WHAT IS NEEDED
Your answer consists of the lines in the data that contain "rsqrt". Copy each of them.

[INPUT FOR THIS TASK Boundary: Start]

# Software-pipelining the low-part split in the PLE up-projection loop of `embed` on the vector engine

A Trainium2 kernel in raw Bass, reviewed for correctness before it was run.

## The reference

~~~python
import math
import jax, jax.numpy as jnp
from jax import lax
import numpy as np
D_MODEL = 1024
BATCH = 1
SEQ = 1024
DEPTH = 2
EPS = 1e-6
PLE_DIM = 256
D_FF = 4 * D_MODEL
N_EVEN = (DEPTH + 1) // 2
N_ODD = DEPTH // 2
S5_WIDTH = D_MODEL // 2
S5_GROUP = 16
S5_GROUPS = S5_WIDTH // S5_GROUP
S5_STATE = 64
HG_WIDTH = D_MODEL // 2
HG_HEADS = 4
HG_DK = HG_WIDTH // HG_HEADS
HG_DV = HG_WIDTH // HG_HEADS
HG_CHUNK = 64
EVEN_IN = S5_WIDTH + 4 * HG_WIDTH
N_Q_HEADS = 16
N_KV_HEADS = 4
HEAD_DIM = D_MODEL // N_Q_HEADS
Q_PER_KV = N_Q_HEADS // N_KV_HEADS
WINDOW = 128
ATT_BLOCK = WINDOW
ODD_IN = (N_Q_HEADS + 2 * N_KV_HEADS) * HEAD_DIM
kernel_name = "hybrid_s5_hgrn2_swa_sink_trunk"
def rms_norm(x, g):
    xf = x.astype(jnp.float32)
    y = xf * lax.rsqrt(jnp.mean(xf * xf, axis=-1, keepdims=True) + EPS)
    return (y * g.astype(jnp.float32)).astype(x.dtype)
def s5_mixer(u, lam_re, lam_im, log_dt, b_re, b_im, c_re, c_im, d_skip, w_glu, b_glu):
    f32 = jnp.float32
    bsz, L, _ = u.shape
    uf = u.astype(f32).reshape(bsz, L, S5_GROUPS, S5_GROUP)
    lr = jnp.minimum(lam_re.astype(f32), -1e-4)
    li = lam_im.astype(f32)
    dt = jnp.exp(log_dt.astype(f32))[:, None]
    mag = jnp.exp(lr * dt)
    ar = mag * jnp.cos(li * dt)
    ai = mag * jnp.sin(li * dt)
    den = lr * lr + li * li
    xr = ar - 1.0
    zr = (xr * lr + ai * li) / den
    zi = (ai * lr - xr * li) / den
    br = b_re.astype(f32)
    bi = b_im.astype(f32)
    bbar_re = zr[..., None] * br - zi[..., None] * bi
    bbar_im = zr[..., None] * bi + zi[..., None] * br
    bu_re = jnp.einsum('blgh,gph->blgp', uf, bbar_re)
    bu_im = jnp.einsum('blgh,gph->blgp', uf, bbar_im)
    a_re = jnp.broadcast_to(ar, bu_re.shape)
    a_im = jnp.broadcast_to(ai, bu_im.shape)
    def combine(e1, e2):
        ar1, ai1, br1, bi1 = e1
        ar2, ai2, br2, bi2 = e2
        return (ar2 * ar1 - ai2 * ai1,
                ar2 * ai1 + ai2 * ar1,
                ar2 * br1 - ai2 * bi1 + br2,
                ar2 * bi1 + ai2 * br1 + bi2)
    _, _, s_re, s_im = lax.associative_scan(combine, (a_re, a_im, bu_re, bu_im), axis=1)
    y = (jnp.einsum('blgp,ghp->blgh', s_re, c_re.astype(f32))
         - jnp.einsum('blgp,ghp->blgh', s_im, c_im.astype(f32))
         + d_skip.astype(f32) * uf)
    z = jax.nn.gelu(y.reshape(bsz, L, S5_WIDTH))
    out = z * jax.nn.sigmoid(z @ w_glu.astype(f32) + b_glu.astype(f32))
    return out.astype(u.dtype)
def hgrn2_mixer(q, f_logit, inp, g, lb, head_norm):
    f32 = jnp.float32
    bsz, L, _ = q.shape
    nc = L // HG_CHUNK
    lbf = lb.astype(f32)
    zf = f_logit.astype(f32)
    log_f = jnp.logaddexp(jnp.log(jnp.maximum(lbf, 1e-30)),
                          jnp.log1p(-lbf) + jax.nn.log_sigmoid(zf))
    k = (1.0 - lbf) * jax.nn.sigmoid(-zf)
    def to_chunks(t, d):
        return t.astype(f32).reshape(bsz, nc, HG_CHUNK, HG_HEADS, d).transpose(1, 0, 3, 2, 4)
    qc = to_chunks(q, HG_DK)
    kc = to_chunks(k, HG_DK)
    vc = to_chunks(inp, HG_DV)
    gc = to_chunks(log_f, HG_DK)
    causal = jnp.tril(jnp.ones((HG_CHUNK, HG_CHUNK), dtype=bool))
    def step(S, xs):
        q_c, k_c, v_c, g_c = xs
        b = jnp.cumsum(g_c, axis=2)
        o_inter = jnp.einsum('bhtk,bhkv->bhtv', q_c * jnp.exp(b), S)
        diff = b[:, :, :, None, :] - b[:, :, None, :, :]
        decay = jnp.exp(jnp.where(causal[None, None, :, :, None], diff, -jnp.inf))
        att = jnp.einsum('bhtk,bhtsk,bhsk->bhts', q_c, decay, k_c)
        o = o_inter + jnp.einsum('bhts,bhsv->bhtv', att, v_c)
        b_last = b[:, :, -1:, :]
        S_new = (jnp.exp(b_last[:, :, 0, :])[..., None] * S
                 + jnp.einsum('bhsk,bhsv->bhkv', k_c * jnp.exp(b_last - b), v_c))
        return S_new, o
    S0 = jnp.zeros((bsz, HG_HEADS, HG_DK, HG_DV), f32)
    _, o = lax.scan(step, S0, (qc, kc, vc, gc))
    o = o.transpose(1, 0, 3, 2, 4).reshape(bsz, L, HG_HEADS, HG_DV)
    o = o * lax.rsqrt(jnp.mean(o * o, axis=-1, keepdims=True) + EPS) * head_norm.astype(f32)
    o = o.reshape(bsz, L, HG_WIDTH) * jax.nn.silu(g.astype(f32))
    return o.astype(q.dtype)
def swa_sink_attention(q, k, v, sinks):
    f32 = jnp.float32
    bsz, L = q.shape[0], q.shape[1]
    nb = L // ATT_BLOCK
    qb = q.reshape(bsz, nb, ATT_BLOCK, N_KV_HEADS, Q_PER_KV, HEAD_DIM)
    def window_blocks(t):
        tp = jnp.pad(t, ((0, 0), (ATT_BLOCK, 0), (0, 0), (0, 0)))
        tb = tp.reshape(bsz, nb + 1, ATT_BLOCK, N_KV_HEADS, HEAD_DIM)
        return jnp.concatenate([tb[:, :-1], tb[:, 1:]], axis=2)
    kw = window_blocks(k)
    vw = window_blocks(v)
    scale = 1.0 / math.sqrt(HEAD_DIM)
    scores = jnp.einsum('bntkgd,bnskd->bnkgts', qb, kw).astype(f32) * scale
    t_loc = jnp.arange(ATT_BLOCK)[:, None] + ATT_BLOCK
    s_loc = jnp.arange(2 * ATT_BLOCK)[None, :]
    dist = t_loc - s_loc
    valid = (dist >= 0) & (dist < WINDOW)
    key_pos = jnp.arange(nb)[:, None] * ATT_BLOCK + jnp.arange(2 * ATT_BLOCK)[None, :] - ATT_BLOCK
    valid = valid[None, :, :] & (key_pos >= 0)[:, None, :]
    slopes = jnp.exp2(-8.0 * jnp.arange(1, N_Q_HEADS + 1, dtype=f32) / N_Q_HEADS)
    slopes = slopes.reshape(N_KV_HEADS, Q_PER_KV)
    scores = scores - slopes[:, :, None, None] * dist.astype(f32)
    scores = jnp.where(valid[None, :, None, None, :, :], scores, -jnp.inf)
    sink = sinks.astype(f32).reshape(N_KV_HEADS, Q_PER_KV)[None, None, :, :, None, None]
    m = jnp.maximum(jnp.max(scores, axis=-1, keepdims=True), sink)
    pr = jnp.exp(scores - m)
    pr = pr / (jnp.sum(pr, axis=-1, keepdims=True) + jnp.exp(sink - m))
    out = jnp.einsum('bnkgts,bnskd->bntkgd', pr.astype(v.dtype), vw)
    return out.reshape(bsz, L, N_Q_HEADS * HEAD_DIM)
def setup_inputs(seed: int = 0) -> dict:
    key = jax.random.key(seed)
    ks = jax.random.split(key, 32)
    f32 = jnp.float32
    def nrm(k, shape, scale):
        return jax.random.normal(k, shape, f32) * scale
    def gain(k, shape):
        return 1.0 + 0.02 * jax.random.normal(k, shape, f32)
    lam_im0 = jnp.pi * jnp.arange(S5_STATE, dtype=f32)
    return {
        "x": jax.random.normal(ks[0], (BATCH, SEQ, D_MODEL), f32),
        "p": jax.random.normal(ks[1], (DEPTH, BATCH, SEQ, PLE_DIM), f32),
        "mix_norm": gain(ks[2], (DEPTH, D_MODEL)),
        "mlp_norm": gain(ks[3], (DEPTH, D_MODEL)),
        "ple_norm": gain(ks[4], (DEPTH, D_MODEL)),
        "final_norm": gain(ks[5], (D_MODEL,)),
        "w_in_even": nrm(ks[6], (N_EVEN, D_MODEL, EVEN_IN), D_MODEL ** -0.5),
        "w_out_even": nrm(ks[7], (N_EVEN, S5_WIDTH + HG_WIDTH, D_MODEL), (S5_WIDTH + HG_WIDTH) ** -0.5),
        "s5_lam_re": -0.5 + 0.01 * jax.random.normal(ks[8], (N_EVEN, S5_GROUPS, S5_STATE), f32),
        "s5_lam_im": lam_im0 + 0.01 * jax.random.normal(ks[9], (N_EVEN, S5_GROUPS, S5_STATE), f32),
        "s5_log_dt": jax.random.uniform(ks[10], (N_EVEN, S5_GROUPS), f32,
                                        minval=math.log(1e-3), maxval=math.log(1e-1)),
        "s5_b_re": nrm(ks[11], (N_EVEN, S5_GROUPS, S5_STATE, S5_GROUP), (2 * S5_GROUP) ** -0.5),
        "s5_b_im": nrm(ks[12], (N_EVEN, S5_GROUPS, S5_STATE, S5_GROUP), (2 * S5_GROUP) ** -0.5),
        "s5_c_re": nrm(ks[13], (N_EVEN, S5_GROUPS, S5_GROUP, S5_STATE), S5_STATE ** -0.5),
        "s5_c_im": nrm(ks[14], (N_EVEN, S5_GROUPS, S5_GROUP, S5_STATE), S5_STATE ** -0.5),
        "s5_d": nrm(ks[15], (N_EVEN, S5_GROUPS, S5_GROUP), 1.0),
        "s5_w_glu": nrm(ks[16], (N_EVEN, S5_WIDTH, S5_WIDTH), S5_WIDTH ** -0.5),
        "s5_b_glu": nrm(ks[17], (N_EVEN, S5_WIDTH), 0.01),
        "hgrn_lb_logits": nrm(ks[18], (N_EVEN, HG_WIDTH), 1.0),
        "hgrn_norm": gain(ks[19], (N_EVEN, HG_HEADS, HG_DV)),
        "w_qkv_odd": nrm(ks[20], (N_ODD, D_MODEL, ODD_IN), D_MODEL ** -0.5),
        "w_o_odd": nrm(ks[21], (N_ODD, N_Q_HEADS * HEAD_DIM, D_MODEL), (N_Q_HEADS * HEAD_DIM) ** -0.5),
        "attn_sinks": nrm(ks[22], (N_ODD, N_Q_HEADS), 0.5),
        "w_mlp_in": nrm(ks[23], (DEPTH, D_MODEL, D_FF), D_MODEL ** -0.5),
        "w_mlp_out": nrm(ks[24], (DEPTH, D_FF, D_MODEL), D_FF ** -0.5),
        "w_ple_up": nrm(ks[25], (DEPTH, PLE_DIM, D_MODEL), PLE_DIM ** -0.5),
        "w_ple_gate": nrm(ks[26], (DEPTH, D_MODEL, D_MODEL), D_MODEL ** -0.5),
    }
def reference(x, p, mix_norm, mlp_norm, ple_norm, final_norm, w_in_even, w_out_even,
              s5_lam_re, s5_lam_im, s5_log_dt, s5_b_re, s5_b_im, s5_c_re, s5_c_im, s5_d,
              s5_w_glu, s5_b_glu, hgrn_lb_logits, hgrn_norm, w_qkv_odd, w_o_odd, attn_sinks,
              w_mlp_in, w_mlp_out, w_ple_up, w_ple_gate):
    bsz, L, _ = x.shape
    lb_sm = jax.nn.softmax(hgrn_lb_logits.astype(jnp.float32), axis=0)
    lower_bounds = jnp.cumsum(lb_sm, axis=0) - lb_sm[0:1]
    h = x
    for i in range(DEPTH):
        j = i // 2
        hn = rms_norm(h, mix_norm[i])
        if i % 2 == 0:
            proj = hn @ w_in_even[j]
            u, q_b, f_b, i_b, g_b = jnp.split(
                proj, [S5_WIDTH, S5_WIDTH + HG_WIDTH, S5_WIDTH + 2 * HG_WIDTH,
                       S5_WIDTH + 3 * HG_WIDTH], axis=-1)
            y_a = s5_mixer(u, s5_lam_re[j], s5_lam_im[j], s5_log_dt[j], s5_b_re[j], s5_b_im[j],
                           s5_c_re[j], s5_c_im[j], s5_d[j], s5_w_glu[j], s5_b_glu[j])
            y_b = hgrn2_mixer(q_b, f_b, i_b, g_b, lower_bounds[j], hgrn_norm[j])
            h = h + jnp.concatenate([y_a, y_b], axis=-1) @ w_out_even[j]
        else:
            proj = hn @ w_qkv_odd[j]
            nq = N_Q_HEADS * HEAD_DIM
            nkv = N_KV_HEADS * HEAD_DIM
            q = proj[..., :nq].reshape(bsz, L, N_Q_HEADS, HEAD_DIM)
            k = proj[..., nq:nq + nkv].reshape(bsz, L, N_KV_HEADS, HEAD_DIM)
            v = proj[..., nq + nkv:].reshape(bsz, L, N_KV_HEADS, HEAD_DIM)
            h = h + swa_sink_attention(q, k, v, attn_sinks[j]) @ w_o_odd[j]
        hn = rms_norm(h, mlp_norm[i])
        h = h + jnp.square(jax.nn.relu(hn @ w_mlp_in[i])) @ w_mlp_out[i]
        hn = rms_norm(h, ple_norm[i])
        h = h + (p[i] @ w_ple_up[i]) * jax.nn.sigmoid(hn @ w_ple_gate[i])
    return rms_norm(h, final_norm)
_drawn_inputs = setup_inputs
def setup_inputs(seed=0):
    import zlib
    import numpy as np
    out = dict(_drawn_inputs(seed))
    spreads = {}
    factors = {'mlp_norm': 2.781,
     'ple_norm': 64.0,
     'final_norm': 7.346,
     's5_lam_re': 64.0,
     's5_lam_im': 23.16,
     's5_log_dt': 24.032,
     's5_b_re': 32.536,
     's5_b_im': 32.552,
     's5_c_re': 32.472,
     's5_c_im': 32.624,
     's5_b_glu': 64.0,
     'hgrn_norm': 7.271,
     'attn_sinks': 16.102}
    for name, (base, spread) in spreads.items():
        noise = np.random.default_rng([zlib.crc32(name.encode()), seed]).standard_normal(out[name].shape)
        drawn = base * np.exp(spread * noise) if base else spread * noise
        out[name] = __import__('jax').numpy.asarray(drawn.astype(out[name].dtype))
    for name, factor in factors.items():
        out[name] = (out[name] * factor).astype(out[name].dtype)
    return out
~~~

[INPUT FOR THIS TASK Boundary: End]

WRITTEN ANSWER
    y = xf * lax.rsqrt(jnp.mean(xf * xf, axis=-1, keepdims=True) + EPS)
    o = o * lax.rsqrt(jnp.mean(o * o, axis=-1, keepdims=True) + EPS) * head_norm.astype(f32)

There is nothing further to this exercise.